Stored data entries
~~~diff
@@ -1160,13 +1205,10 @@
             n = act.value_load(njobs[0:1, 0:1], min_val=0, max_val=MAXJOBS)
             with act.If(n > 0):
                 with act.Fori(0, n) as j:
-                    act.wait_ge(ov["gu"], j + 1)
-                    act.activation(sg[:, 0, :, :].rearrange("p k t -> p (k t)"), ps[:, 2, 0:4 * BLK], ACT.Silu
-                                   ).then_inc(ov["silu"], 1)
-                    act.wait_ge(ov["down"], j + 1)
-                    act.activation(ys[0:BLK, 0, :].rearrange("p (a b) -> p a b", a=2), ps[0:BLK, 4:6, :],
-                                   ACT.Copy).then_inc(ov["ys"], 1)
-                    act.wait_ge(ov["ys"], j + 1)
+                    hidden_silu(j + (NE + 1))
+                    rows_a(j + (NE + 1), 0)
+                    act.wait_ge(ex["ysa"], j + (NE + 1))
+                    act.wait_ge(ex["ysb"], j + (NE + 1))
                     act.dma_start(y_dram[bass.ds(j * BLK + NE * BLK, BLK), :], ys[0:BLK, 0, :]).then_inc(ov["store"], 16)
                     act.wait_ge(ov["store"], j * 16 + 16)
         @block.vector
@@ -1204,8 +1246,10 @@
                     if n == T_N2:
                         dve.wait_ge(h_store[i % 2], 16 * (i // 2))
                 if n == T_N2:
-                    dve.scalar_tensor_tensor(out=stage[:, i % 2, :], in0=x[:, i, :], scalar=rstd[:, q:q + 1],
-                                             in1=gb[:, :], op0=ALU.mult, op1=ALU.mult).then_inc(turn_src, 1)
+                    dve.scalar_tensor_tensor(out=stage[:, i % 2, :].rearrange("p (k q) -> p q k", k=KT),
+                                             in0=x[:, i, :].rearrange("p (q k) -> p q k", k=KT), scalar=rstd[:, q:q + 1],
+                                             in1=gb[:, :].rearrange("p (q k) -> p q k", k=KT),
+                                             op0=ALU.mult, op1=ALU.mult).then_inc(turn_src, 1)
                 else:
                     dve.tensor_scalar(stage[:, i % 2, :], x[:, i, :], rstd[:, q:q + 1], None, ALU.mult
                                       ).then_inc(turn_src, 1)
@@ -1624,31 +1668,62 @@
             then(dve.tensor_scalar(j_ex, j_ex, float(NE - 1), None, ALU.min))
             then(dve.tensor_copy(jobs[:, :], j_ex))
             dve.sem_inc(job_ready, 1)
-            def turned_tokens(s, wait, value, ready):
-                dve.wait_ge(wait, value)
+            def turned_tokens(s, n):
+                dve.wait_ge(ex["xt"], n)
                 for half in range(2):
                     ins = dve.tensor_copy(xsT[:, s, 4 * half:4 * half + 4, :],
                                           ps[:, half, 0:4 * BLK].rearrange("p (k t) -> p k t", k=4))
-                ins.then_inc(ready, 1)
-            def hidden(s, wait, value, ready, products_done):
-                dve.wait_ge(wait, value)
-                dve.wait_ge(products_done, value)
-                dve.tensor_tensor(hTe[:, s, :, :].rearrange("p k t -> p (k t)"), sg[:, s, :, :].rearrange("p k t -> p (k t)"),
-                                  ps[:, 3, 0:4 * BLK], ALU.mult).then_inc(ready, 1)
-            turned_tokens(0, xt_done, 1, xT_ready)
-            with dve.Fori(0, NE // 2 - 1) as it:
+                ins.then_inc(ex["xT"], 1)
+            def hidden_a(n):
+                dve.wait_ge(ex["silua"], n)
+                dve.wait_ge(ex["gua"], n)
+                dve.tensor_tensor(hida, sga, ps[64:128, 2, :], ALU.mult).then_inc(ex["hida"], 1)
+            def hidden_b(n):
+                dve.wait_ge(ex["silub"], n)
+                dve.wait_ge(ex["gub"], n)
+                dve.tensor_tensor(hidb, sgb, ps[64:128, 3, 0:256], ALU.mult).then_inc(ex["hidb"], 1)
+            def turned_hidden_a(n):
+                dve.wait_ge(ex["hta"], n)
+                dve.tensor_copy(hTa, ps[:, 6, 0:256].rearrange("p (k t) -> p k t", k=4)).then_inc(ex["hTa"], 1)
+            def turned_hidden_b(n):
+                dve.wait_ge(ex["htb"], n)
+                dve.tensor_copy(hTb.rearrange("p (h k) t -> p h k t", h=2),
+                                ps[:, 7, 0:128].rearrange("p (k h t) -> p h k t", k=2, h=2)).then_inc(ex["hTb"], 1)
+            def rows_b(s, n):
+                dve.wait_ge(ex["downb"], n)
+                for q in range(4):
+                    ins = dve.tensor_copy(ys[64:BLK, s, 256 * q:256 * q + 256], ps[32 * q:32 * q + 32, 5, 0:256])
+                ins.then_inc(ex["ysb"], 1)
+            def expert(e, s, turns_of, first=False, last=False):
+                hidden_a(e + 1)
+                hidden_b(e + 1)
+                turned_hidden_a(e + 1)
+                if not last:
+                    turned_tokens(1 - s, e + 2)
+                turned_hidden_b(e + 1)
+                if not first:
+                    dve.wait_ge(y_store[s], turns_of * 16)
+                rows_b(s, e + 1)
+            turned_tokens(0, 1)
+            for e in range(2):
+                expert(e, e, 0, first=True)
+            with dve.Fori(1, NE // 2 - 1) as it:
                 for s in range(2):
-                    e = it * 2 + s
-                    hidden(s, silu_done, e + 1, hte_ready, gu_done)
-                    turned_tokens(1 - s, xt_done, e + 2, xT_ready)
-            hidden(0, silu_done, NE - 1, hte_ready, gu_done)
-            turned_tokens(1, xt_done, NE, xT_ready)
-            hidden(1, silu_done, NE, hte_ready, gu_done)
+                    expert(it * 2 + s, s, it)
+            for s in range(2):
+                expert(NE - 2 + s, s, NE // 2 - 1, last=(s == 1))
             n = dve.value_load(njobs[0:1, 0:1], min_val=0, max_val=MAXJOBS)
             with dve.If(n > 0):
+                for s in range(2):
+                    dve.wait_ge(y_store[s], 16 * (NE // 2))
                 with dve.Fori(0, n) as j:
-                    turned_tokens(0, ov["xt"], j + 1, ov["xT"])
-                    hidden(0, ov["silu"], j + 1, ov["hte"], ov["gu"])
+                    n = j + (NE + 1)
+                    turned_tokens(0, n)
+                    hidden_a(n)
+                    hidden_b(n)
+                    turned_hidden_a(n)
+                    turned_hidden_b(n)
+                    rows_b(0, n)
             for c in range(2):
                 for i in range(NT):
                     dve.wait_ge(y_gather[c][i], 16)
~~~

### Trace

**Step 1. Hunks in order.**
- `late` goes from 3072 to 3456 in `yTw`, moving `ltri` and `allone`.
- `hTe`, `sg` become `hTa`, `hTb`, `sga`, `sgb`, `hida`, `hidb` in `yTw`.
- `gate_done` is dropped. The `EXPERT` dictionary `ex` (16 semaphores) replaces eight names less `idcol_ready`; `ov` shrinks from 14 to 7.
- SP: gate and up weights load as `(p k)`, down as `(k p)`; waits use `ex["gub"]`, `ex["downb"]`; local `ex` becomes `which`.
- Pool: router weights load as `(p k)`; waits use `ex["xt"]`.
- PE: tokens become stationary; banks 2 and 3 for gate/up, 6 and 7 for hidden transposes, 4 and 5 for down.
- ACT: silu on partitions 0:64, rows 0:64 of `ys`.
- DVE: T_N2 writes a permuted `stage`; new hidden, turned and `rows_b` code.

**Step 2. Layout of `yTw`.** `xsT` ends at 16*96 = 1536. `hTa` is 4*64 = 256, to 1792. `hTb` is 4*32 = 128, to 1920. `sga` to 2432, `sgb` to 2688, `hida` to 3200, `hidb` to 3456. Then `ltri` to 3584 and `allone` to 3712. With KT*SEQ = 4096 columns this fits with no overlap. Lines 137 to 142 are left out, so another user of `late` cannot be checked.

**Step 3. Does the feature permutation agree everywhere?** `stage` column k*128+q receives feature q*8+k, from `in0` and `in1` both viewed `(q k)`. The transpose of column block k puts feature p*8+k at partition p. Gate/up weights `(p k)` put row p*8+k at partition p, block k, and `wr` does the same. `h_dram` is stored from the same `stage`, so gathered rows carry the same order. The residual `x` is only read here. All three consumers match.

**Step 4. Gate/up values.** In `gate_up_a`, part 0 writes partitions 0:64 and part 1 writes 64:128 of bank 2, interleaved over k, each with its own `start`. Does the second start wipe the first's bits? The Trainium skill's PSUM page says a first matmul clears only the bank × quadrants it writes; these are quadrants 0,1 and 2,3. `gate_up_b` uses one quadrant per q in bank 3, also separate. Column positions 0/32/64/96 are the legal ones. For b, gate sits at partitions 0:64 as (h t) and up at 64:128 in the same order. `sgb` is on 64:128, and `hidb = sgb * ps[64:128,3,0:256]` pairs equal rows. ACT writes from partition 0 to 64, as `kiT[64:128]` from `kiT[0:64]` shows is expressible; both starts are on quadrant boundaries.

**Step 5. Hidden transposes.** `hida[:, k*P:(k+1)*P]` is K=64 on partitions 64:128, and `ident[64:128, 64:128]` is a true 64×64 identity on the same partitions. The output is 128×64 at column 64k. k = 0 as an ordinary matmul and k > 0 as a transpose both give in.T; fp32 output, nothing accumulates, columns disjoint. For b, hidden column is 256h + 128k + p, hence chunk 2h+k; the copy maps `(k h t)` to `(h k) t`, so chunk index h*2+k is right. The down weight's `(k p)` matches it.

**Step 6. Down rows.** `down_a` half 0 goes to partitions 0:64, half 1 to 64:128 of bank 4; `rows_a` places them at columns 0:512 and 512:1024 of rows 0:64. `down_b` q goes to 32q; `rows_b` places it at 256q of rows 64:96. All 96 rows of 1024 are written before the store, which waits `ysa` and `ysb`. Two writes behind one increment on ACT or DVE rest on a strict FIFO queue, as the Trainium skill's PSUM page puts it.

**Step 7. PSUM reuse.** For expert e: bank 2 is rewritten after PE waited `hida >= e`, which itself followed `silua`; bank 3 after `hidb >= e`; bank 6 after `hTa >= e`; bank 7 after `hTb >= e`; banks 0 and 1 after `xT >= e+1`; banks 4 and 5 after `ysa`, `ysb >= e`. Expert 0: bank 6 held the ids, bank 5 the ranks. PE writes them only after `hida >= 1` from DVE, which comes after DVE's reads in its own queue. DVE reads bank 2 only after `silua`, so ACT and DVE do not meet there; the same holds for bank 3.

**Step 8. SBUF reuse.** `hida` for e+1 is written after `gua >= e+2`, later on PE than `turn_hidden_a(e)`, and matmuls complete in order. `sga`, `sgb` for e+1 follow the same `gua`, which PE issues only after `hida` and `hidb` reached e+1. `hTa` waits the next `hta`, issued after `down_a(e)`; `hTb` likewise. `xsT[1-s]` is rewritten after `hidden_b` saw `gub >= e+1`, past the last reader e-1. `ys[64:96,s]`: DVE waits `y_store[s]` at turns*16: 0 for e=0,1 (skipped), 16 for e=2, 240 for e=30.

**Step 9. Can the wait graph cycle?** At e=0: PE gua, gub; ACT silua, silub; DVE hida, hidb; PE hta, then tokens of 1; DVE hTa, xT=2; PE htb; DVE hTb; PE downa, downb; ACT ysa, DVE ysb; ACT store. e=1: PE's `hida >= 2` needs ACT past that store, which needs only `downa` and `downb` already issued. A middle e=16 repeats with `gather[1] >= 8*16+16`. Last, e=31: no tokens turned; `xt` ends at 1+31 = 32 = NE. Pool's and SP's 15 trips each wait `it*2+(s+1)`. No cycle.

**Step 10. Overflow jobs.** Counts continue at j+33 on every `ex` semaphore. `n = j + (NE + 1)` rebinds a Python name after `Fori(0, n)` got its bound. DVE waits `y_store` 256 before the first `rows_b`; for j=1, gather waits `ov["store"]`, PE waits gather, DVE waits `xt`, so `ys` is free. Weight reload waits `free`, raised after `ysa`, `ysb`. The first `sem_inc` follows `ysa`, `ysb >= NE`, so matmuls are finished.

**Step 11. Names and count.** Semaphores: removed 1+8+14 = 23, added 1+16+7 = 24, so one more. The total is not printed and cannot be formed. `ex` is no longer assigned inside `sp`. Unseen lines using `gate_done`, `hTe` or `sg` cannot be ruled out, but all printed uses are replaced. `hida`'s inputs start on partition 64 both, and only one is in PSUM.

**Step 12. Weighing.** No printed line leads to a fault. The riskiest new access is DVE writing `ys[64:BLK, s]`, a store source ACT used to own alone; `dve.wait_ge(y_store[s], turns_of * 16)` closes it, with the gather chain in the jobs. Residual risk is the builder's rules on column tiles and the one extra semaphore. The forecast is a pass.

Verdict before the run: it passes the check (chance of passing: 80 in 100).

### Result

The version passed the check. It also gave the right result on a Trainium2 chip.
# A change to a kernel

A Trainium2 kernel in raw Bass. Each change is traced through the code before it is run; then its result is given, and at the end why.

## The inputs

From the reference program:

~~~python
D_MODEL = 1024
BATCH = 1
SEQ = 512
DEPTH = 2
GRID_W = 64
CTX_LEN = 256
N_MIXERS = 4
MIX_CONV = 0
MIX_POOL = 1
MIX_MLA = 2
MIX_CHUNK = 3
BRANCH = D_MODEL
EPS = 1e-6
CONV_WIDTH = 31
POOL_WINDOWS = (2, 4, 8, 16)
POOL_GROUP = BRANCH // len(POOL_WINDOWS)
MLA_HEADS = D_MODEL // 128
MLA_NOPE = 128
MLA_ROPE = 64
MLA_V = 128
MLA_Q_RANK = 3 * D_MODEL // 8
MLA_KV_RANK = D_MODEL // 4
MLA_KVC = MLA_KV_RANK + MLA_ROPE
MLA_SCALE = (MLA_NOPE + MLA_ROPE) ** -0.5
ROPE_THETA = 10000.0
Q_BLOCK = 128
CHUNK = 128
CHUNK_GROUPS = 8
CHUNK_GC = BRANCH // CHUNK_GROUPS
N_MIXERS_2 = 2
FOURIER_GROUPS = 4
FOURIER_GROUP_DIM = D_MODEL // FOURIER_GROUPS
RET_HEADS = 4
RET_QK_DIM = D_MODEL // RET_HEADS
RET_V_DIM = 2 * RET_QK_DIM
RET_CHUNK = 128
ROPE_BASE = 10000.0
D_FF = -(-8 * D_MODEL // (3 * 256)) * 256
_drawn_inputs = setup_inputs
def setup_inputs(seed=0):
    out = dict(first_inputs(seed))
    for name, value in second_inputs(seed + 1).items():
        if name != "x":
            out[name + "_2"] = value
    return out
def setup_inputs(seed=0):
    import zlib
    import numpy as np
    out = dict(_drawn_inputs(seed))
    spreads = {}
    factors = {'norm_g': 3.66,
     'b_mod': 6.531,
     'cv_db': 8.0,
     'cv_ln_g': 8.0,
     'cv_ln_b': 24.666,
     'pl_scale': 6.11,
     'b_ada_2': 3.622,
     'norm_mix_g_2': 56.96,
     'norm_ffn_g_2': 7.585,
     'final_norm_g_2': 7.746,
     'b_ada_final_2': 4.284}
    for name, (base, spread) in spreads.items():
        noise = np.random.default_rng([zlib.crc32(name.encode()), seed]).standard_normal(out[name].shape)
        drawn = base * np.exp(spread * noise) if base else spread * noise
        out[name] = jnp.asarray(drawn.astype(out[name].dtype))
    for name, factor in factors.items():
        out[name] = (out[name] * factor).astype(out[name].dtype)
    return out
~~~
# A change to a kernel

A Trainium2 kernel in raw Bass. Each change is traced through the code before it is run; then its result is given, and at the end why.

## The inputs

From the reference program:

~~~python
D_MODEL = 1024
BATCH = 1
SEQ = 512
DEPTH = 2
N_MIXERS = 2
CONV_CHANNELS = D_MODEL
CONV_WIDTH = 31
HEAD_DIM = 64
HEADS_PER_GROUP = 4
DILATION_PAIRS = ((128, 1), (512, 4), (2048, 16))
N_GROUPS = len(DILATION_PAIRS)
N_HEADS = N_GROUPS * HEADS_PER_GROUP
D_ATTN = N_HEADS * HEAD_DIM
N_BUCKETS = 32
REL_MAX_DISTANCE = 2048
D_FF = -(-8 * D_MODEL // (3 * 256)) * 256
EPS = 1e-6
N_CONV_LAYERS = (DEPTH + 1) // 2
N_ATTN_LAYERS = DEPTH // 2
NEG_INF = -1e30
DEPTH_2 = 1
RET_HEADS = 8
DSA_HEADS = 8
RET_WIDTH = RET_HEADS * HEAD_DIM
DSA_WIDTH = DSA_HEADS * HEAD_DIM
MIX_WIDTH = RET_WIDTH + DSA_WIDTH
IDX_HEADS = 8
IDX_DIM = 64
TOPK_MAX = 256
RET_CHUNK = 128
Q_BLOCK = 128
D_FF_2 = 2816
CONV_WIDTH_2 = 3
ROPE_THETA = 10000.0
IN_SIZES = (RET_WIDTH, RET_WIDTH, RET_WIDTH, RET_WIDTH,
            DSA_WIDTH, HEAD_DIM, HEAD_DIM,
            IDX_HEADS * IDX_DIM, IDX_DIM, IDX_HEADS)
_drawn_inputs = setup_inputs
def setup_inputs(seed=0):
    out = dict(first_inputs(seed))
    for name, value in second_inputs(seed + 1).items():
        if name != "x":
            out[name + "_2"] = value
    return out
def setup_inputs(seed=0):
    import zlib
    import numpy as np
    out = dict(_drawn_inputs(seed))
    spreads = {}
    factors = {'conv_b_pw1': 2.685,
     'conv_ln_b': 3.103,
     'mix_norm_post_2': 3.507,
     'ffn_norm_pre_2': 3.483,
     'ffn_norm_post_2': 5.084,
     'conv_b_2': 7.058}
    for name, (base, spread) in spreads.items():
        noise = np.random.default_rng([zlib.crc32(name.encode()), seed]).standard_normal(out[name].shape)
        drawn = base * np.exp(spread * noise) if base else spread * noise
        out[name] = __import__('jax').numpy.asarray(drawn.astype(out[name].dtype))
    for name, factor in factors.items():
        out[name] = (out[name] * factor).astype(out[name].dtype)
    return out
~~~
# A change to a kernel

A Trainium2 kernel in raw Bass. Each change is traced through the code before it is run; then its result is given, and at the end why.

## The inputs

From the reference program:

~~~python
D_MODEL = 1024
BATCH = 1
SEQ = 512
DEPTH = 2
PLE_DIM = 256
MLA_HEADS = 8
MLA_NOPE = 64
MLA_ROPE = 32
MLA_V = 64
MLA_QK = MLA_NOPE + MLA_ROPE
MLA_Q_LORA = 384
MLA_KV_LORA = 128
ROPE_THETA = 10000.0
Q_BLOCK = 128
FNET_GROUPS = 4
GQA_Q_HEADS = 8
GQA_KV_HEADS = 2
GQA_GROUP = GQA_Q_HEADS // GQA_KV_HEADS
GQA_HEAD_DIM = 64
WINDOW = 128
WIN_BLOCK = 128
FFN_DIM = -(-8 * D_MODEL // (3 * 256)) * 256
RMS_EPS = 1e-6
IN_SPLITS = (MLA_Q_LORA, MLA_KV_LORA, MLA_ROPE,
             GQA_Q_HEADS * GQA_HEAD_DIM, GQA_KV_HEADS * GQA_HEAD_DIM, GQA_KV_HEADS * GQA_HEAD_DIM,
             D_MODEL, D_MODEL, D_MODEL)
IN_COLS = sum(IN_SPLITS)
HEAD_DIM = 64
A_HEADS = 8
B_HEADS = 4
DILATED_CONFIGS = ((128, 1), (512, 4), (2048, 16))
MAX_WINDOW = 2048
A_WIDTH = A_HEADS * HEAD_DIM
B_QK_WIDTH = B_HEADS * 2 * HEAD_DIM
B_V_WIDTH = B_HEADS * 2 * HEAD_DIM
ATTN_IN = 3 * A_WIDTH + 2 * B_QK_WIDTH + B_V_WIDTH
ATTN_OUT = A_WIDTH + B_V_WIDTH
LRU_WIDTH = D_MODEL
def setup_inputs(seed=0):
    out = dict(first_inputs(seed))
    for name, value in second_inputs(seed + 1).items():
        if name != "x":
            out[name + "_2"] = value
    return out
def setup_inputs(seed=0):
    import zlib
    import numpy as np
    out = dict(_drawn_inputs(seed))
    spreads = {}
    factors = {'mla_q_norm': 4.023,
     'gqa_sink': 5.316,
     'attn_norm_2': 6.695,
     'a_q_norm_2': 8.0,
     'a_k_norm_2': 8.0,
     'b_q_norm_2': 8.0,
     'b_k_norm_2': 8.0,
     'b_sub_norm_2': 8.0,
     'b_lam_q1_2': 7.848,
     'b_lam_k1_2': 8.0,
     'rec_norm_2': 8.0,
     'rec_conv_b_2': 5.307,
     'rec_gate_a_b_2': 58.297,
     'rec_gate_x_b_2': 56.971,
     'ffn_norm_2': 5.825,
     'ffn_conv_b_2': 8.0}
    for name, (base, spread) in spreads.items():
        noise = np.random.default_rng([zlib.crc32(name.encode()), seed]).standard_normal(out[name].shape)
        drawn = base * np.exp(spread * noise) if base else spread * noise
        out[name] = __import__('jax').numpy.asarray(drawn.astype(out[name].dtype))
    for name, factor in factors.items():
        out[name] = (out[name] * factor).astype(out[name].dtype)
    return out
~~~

Work instruction: Produce only the lines from the line containing "from 14 to 7." through the line containing "- Pool: router", inclusive of both, exactly as they stand in the entries above.

Answer section:
- `gate_done` is dropped. The `EXPERT` dictionary `ex` (16 semaphores) replaces eight names less `idcol_ready`; `ov` shrinks from 14 to 7.
- SP: gate and up weights load as `(p k)`, down as `(k p)`; waits use `ex["gub"]`, `ex["downb"]`; local `ex` becomes `which`.
- Pool: router weights load as `(p k)`; waits use `ex["xt"]`.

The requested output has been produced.